═══ RECORD EXCERPTS ═══

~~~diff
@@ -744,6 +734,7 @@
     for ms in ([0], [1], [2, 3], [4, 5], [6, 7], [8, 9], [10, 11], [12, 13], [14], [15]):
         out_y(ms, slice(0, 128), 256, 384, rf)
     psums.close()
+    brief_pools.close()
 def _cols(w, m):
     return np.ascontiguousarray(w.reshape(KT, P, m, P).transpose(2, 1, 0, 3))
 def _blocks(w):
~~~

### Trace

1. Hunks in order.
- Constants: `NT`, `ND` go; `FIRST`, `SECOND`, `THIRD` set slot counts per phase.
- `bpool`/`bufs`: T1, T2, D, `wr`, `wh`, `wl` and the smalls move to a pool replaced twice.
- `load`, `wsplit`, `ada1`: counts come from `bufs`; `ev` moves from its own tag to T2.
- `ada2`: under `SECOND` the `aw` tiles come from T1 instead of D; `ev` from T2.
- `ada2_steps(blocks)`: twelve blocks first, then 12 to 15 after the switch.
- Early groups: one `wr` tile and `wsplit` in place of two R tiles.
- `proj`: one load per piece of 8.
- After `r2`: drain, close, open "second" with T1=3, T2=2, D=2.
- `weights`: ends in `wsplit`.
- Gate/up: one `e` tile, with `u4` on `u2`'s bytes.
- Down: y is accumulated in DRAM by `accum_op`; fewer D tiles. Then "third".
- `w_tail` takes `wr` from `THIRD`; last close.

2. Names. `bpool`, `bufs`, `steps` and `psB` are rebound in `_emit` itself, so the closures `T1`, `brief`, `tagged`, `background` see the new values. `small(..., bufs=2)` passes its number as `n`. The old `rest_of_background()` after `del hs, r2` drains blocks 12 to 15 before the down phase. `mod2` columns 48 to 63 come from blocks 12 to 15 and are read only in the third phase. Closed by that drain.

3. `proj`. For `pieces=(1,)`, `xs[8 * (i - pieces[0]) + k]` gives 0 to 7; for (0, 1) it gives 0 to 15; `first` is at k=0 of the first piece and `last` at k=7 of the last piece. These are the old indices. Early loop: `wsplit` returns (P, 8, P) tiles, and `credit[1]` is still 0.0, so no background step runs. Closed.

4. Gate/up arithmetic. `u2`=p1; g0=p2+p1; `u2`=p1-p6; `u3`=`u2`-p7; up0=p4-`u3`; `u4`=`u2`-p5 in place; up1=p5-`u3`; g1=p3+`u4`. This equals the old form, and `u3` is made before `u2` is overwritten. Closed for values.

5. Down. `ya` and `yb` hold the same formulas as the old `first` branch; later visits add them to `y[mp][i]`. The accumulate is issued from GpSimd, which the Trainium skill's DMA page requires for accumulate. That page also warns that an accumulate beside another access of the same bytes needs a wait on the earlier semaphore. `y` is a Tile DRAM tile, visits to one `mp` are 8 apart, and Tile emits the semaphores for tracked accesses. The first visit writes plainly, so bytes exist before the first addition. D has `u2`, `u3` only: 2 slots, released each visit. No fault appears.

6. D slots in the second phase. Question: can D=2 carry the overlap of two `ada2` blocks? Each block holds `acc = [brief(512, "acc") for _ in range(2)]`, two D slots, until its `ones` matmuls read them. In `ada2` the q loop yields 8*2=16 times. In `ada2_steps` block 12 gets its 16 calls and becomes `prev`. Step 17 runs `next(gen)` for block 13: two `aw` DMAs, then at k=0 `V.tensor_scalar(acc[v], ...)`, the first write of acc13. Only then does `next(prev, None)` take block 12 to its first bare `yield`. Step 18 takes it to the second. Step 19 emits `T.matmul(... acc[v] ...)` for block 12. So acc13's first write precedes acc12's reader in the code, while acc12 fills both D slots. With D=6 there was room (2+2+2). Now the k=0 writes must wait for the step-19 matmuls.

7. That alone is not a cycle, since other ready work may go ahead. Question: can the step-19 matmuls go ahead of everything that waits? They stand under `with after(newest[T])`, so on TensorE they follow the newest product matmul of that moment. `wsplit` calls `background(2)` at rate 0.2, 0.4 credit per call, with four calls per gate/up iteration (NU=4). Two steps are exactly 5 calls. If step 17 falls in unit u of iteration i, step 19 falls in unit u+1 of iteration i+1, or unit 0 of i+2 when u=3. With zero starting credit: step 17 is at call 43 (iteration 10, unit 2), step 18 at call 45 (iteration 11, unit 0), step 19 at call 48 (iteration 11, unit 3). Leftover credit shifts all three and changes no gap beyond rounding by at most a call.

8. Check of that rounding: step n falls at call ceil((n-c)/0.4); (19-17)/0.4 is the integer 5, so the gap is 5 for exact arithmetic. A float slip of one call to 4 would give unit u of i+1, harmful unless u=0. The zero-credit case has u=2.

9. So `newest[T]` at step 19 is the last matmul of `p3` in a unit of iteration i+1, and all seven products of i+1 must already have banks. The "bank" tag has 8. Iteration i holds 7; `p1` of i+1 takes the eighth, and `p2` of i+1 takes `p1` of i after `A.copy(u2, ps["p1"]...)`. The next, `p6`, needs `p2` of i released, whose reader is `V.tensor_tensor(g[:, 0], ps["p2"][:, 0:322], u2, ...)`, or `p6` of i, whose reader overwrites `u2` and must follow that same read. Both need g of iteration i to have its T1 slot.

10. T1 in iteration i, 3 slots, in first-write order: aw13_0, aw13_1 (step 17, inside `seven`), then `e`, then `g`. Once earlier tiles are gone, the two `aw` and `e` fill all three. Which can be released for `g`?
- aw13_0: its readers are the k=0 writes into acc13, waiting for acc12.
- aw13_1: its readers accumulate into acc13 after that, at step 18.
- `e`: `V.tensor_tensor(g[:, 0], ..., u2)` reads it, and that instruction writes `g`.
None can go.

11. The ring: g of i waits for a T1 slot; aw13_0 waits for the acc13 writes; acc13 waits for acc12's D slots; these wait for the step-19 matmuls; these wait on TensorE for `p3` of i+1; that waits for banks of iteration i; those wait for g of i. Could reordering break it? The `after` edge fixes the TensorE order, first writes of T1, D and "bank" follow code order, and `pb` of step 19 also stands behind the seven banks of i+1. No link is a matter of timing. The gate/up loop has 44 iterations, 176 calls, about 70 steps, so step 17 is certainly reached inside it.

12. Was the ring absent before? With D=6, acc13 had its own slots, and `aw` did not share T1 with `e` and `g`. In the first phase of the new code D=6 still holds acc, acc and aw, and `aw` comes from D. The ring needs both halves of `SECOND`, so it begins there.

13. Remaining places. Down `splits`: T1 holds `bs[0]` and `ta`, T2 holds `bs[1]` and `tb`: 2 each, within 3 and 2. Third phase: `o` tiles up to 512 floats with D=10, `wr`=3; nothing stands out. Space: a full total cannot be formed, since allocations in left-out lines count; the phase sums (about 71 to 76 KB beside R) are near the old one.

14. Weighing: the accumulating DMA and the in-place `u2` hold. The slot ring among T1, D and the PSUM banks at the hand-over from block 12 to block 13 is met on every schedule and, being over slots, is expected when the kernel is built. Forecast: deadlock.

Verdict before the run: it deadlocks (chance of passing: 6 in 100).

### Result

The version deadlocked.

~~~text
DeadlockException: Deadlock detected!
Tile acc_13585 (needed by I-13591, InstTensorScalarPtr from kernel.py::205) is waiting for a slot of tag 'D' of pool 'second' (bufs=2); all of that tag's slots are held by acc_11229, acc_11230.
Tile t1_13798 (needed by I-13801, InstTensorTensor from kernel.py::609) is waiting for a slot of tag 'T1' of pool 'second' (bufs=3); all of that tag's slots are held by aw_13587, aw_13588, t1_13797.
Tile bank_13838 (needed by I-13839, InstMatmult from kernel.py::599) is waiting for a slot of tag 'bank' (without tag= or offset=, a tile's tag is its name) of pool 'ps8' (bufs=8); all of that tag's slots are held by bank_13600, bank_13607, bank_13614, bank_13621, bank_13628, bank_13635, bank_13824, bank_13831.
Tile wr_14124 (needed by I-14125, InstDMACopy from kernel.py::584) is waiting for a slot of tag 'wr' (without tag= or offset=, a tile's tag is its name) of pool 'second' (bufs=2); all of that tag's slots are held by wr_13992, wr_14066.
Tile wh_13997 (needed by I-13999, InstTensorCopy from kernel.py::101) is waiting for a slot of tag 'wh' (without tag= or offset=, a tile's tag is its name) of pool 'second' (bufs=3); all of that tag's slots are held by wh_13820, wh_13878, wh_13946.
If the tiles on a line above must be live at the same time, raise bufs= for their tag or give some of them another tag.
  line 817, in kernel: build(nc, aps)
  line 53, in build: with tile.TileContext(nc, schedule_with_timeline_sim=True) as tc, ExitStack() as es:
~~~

═══

TASK ITEM: After locating the line with "The version deadlocked." above, return that line and every later line through the one with "Tile t1_13798 (needed", word for word and with nothing else.

EXPECTED OUTPUT:
The version deadlocked.

~~~text
DeadlockException: Deadlock detected!
Tile acc_13585 (needed by I-13591, InstTensorScalarPtr from kernel.py::205) is waiting for a slot of tag 'D' of pool 'second' (bufs=2); all of that tag's slots are held by acc_11229, acc_11230.
Tile t1_13798 (needed by I-13801, InstTensorTensor from kernel.py::609) is waiting for a slot of tag 'T1' of pool 'second' (bufs=3); all of that tag's slots are held by aw_13587, aw_13588, t1_13797.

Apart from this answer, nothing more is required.